- ASSIGNMENT
Below are records; work out how many of their lines hold the string "skill" and give that number alone.

- TASK DATA
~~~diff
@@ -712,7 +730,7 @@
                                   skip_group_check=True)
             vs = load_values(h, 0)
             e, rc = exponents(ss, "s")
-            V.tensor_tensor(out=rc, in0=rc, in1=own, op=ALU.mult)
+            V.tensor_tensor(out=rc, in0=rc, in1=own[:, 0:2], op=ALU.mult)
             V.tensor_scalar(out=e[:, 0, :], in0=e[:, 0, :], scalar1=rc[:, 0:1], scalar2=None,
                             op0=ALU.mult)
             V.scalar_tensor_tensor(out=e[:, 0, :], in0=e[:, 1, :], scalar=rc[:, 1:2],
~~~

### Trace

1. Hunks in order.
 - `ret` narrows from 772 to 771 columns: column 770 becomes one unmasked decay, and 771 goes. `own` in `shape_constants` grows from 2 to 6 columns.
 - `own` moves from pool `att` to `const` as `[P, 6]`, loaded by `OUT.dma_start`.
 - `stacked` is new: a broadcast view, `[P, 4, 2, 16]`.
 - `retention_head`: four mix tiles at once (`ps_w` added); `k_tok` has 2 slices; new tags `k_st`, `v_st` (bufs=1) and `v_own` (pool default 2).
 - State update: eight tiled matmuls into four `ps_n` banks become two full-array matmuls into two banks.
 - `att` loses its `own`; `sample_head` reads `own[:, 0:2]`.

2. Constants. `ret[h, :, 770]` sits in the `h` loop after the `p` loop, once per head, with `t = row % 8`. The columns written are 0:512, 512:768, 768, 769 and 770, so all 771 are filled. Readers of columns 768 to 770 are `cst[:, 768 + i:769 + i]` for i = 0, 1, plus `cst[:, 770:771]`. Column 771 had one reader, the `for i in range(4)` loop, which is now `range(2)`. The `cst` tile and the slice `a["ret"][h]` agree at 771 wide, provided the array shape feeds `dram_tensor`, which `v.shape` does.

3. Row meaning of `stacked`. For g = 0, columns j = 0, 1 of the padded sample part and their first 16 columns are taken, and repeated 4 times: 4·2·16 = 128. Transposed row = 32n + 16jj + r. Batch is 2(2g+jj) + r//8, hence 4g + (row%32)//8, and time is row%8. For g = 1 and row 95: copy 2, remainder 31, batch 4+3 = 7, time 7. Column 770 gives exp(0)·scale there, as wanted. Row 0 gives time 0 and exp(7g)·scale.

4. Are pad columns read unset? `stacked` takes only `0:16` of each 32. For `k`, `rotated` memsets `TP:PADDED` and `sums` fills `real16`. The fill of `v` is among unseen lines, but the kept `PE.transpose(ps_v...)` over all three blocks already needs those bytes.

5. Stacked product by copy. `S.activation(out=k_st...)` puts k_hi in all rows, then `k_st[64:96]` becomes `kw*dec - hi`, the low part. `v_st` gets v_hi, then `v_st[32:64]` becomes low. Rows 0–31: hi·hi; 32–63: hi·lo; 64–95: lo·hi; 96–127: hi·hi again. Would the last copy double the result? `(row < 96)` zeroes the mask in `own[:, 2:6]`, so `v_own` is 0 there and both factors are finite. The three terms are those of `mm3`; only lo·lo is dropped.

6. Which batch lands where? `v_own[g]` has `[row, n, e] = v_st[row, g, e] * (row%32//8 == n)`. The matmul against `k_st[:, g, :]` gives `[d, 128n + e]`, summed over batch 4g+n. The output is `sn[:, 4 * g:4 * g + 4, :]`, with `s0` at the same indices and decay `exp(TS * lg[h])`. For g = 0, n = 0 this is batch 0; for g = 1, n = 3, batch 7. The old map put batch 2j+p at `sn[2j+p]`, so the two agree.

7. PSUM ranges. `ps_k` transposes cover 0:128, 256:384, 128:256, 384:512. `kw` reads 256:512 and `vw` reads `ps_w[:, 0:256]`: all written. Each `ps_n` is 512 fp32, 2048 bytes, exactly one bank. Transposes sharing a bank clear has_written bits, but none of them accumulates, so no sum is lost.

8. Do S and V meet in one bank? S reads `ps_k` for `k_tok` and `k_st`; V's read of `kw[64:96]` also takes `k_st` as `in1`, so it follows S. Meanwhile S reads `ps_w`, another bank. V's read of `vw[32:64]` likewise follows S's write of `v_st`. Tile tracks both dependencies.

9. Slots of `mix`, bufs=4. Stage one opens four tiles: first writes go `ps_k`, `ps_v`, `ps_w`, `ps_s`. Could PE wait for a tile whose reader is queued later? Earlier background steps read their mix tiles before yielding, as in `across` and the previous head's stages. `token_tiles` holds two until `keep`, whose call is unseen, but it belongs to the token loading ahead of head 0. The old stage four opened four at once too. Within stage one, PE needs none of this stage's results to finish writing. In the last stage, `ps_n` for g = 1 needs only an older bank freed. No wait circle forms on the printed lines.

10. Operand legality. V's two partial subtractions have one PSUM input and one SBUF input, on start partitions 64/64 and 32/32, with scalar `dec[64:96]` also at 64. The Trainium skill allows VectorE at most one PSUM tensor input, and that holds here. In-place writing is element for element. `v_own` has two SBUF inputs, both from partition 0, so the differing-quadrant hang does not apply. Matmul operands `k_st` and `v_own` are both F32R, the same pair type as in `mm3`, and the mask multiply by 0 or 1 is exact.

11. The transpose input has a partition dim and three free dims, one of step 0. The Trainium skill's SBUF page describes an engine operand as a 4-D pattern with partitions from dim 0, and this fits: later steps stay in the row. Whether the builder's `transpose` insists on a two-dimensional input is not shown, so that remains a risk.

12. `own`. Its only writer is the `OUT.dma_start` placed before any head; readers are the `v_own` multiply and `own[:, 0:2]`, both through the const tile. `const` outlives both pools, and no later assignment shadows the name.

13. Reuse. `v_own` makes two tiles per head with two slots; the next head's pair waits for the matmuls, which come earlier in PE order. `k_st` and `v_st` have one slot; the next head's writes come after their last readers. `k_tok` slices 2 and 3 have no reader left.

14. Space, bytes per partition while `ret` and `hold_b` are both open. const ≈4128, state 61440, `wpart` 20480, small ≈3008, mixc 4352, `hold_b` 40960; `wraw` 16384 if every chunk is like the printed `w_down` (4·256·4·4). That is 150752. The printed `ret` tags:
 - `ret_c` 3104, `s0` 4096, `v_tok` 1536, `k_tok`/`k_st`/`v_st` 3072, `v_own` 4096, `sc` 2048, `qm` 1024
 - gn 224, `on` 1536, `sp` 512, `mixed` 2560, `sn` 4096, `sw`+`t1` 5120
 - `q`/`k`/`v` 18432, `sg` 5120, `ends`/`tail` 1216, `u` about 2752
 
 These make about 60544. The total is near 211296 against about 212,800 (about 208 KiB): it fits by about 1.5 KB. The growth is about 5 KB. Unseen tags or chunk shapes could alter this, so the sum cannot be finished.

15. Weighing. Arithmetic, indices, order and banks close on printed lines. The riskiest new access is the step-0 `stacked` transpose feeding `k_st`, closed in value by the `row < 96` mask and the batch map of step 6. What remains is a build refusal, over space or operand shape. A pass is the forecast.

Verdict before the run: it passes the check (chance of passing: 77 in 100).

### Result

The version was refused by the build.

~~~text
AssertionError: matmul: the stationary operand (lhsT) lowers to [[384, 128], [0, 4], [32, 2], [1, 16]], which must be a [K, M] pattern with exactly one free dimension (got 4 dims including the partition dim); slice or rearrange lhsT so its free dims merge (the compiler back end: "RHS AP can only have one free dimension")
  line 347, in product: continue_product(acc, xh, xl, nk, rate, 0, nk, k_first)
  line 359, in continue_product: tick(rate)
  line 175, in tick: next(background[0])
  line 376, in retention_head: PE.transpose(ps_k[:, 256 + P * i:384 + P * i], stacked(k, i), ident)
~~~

- OUTPUT BELOW
2